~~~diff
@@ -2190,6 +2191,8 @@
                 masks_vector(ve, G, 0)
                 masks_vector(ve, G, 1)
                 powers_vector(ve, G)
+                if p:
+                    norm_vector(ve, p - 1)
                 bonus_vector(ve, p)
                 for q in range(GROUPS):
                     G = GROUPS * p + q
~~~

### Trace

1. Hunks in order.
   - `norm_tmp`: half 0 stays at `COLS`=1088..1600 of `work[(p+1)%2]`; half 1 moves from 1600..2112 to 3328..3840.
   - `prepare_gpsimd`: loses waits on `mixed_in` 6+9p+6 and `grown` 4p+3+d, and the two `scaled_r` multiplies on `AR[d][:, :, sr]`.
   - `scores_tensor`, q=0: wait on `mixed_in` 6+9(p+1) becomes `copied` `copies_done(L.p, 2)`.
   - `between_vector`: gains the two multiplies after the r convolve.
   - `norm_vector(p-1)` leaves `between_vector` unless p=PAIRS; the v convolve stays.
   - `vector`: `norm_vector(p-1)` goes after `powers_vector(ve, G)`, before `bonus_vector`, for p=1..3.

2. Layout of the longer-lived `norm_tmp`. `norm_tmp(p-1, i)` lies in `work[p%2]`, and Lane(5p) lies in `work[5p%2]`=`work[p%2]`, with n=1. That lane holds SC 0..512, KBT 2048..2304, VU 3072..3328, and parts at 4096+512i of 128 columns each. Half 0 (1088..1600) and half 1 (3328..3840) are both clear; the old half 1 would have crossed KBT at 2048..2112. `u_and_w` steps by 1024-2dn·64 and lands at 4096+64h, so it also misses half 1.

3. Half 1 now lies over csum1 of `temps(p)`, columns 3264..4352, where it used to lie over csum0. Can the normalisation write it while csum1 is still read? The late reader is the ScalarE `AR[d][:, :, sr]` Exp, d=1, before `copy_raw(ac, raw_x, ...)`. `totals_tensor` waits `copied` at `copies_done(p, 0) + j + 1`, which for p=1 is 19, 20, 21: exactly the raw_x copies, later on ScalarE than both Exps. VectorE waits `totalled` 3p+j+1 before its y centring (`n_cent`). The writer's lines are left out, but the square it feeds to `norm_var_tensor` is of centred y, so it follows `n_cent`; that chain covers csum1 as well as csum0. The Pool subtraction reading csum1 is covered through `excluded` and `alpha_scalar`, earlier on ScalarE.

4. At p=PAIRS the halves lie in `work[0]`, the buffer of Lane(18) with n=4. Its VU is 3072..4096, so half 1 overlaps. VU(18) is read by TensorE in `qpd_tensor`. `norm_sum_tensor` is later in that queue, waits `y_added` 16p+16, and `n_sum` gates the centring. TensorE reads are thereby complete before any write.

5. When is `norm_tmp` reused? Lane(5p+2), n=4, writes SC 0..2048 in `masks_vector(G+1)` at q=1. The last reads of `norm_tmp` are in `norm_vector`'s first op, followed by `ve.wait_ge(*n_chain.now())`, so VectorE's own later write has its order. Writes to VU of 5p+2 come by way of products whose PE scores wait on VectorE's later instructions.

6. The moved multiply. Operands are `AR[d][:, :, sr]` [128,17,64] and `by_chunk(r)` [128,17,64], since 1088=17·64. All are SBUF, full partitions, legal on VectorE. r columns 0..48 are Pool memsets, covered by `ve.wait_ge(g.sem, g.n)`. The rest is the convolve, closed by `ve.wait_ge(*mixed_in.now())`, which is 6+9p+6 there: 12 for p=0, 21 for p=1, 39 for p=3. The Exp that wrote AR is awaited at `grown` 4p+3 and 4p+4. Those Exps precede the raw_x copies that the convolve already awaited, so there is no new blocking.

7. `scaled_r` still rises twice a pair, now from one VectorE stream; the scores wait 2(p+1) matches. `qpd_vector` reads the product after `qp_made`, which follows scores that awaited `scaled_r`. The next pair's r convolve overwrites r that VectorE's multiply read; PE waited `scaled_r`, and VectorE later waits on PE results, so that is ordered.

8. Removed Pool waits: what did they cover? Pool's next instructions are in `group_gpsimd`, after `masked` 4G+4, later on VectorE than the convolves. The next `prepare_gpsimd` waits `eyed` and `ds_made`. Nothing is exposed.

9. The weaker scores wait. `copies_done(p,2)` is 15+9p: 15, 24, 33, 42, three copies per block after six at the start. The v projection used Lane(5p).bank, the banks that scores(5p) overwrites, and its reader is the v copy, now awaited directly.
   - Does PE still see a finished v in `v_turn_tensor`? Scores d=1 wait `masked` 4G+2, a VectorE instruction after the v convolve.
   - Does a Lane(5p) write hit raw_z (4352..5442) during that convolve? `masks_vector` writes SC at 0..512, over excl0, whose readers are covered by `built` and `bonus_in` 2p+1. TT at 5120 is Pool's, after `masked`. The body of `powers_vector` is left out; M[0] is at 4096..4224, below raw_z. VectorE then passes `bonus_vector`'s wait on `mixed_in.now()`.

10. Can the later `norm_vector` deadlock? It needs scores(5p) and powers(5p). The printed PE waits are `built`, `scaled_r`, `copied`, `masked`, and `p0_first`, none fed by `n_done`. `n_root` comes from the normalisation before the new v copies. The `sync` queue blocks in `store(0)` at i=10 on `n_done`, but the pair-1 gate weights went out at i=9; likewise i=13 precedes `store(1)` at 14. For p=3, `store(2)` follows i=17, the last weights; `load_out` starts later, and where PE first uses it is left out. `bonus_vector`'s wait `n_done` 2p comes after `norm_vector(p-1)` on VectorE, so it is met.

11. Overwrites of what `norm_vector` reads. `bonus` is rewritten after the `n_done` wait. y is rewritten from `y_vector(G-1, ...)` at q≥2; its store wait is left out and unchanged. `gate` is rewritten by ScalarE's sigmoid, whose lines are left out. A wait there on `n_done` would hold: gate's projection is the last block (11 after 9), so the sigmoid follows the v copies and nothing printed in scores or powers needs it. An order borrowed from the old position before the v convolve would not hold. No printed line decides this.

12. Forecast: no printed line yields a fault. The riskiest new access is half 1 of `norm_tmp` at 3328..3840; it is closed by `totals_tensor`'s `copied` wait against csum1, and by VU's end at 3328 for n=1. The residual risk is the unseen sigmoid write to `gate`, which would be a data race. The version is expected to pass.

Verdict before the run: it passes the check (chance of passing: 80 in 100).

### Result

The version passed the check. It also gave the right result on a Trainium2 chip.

----------

EXERCISE: The data given before this task must be transcribed exactly and in full.

RESPONSE:
~~~diff
@@ -2190,6 +2191,8 @@
                 masks_vector(ve, G, 0)
                 masks_vector(ve, G, 1)
                 powers_vector(ve, G)
+                if p:
+                    norm_vector(ve, p - 1)
                 bonus_vector(ve, p)
                 for q in range(GROUPS):
                     G = GROUPS * p + q
~~~

### Trace

1. Hunks in order.
   - `norm_tmp`: half 0 stays at `COLS`=1088..1600 of `work[(p+1)%2]`; half 1 moves from 1600..2112 to 3328..3840.
   - `prepare_gpsimd`: loses waits on `mixed_in` 6+9p+6 and `grown` 4p+3+d, and the two `scaled_r` multiplies on `AR[d][:, :, sr]`.
   - `scores_tensor`, q=0: wait on `mixed_in` 6+9(p+1) becomes `copied` `copies_done(L.p, 2)`.
   - `between_vector`: gains the two multiplies after the r convolve.
   - `norm_vector(p-1)` leaves `between_vector` unless p=PAIRS; the v convolve stays.
   - `vector`: `norm_vector(p-1)` goes after `powers_vector(ve, G)`, before `bonus_vector`, for p=1..3.

2. Layout of the longer-lived `norm_tmp`. `norm_tmp(p-1, i)` lies in `work[p%2]`, and Lane(5p) lies in `work[5p%2]`=`work[p%2]`, with n=1. That lane holds SC 0..512, KBT 2048..2304, VU 3072..3328, and parts at 4096+512i of 128 columns each. Half 0 (1088..1600) and half 1 (3328..3840) are both clear; the old half 1 would have crossed KBT at 2048..2112. `u_and_w` steps by 1024-2dn·64 and lands at 4096+64h, so it also misses half 1.

3. Half 1 now lies over csum1 of `temps(p)`, columns 3264..4352, where it used to lie over csum0. Can the normalisation write it while csum1 is still read? The late reader is the ScalarE `AR[d][:, :, sr]` Exp, d=1, before `copy_raw(ac, raw_x, ...)`. `totals_tensor` waits `copied` at `copies_done(p, 0) + j + 1`, which for p=1 is 19, 20, 21: exactly the raw_x copies, later on ScalarE than both Exps. VectorE waits `totalled` 3p+j+1 before its y centring (`n_cent`). The writer's lines are left out, but the square it feeds to `norm_var_tensor` is of centred y, so it follows `n_cent`; that chain covers csum1 as well as csum0. The Pool subtraction reading csum1 is covered through `excluded` and `alpha_scalar`, earlier on ScalarE.

4. At p=PAIRS the halves lie in `work[0]`, the buffer of Lane(18) with n=4. Its VU is 3072..4096, so half 1 overlaps. VU(18) is read by TensorE in `qpd_tensor`. `norm_sum_tensor` is later in that queue, waits `y_added` 16p+16, and `n_sum` gates the centring. TensorE reads are thereby complete before any write.

5. When is `norm_tmp` reused? Lane(5p+2), n=4, writes SC 0..2048 in `masks_vector(G+1)` at q=1. The last reads of `norm_tmp` are in `norm_vector`'s first op, followed by `ve.wait_ge(*n_chain.now())`, so VectorE's own later write has its order. Writes to VU of 5p+2 come by way of products whose PE scores wait on VectorE's later instructions.

6. The moved multiply. Operands are `AR[d][:, :, sr]` [128,17,64] and `by_chunk(r)` [128,17,64], since 1088=17·64. All are SBUF, full partitions, legal on VectorE. r columns 0..48 are Pool memsets, covered by `ve.wait_ge(g.sem, g.n)`. The rest is the convolve, closed by `ve.wait_ge(*mixed_in.now())`, which is 6+9p+6 there: 12 for p=0, 21 for p=1, 39 for p=3. The Exp that wrote AR is awaited at `grown` 4p+3 and 4p+4. Those Exps precede the raw_x copies that the convolve already awaited, so there is no new blocking.

7. `scaled_r` still rises twice a pair, now from one VectorE stream; the scores wait 2(p+1) matches. `qpd_vector` reads the product after `qp_made`, which follows scores that awaited `scaled_r`. The next pair's r convolve overwrites r that VectorE's multiply read; PE waited `scaled_r`, and VectorE later waits on PE results, so that is ordered.

8. Removed Pool waits: what did they cover? Pool's next instructions are in `group_gpsimd`, after `masked` 4G+4, later on VectorE than the convolves. The next `prepare_gpsimd` waits `eyed` and `ds_made`. Nothing is exposed.

9. The weaker scores wait. `copies_done(p,2)` is 15+9p: 15, 24, 33, 42, three copies per block after six at the start. The v projection used Lane(5p).bank, the banks that scores(5p) overwrites, and its reader is the v copy, now awaited directly.
   - Does PE still see a finished v in `v_turn_tensor`? Scores d=1 wait `masked` 4G+2, a VectorE instruction after the v convolve.
   - Does a Lane(5p) write hit raw_z (4352..5442) during that convolve? `masks_vector` writes SC at 0..512, over excl0, whose readers are covered by `built` and `bonus_in` 2p+1. TT at 5120 is Pool's, after `masked`. The body of `powers_vector` is left out; M[0] is at 4096..4224, below raw_z. VectorE then passes `bonus_vector`'s wait on `mixed_in.now()`.

10. Can the later `norm_vector` deadlock? It needs scores(5p) and powers(5p). The printed PE waits are `built`, `scaled_r`, `copied`, `masked`, and `p0_first`, none fed by `n_done`. `n_root` comes from the normalisation before the new v copies. The `sync` queue blocks in `store(0)` at i=10 on `n_done`, but the pair-1 gate weights went out at i=9; likewise i=13 precedes `store(1)` at 14. For p=3, `store(2)` follows i=17, the last weights; `load_out` starts later, and where PE first uses it is left out. `bonus_vector`'s wait `n_done` 2p comes after `norm_vector(p-1)` on VectorE, so it is met.

11. Overwrites of what `norm_vector` reads. `bonus` is rewritten after the `n_done` wait. y is rewritten from `y_vector(G-1, ...)` at q≥2; its store wait is left out and unchanged. `gate` is rewritten by ScalarE's sigmoid, whose lines are left out. A wait there on `n_done` would hold: gate's projection is the last block (11 after 9), so the sigmoid follows the v copies and nothing printed in scores or powers needs it. An order borrowed from the old position before the v convolve would not hold. No printed line decides this.

12. Forecast: no printed line yields a fault. The riskiest new access is half 1 of `norm_tmp` at 3328..3840; it is closed by `totals_tensor`'s `copied` wait against csum1, and by VU's end at 3328 for n=1. The residual risk is the unseen sigmoid write to `gate`, which would be a data race. The version is expected to pass.

Verdict before the run: it passes the check (chance of passing: 80 in 100).

### Result

The version passed the check. It also gave the right result on a Trainium2 chip.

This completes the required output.